Could you filter the material and copy every line where the word "turning" occurs?

▶ _RECORD SET_:
-- Opening Marker --

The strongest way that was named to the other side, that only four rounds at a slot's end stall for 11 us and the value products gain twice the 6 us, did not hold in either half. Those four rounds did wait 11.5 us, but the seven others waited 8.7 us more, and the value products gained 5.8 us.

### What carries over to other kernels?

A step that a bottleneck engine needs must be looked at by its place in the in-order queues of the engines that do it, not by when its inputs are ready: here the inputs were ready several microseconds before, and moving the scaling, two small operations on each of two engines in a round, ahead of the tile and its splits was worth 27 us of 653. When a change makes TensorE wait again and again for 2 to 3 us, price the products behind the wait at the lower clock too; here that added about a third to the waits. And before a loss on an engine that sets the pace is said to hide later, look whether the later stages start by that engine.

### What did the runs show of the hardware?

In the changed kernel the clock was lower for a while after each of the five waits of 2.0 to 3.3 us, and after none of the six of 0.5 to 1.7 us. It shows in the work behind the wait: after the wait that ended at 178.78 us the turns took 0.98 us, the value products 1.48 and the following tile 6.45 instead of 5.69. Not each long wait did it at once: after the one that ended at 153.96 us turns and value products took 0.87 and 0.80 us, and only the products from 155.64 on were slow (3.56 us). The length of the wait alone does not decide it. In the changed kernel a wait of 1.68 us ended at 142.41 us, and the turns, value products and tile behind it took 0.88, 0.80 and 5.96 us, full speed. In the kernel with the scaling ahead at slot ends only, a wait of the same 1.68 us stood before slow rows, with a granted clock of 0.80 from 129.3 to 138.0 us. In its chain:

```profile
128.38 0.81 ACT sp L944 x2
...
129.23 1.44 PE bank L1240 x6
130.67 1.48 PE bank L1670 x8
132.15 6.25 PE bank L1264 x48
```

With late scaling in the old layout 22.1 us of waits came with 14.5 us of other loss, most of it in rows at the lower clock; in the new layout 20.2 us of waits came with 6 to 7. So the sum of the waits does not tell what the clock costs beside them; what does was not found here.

-- Closing Marker --
-- Opening Marker --

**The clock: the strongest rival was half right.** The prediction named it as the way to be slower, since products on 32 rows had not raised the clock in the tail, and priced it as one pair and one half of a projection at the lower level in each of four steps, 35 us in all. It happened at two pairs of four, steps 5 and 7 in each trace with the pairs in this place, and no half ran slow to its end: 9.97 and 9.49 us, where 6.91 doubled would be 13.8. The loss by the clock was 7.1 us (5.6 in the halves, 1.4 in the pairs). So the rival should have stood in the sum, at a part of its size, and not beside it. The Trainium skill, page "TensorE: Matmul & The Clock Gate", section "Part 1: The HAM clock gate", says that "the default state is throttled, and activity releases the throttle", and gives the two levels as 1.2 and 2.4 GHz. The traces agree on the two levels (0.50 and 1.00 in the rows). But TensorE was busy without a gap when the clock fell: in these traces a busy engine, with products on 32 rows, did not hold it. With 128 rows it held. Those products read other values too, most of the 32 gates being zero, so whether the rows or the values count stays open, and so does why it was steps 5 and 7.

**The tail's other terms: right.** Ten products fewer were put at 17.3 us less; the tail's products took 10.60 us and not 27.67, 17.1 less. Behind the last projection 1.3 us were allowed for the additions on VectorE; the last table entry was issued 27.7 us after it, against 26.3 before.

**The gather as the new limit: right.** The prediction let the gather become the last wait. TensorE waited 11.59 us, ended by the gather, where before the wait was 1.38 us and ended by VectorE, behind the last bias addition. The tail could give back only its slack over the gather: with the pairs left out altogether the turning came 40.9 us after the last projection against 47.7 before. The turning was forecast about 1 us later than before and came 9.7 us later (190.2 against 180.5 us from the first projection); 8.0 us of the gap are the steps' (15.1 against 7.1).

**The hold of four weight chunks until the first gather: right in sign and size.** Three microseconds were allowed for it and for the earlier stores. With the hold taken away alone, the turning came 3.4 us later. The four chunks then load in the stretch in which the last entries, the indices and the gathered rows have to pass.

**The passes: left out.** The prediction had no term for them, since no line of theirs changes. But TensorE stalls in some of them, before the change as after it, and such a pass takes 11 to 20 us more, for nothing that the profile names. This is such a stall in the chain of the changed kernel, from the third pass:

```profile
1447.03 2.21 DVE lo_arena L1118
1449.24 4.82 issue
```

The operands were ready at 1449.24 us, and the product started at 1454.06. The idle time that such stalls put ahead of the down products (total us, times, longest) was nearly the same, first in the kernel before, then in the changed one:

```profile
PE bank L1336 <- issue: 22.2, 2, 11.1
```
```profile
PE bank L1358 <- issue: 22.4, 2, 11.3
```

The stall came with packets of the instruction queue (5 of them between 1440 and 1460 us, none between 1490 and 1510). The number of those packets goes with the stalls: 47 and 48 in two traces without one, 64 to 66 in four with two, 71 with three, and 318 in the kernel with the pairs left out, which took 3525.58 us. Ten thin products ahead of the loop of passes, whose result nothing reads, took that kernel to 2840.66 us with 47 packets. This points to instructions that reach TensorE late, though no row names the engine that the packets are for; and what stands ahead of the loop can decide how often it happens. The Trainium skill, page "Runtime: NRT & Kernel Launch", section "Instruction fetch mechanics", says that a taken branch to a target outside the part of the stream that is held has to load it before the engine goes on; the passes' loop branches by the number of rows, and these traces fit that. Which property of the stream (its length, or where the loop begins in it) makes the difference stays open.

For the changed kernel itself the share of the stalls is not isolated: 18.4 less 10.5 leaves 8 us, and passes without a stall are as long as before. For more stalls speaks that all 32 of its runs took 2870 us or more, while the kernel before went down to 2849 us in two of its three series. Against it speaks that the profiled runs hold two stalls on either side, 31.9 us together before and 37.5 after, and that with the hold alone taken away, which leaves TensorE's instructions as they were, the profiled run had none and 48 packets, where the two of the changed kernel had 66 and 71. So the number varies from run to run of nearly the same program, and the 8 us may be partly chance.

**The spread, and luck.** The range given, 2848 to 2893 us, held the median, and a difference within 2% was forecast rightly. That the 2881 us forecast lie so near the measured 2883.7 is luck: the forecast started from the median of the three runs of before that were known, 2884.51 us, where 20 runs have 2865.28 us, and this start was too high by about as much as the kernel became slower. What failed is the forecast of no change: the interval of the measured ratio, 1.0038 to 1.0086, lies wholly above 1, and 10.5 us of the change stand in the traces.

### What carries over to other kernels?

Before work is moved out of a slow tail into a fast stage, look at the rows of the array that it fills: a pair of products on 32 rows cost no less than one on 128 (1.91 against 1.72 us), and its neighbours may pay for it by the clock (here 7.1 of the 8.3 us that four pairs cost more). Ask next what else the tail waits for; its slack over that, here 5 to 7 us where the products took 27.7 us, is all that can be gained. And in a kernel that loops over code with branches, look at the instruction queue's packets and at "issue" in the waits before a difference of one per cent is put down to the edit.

-- Closing Marker --

▶ _WRITTEN RESPONSE_:
**The gather as the new limit: right.** The prediction let the gather become the last wait. TensorE waited 11.59 us, ended by the gather, where before the wait was 1.38 us and ended by VectorE, behind the last bias addition. The tail could give back only its slack over the gather: with the pairs left out altogether the turning came 40.9 us after the last projection against 47.7 before. The turning was forecast about 1 us later than before and came 9.7 us later (190.2 against 180.5 us from the first projection); 8.0 us of the gap are the steps' (15.1 against 7.1).
**The hold of four weight chunks until the first gather: right in sign and size.** Three microseconds were allowed for it and for the earlier stores. With the hold taken away alone, the turning came 3.4 us later. The four chunks then load in the stretch in which the last entries, the indices and the gathered rows have to pass.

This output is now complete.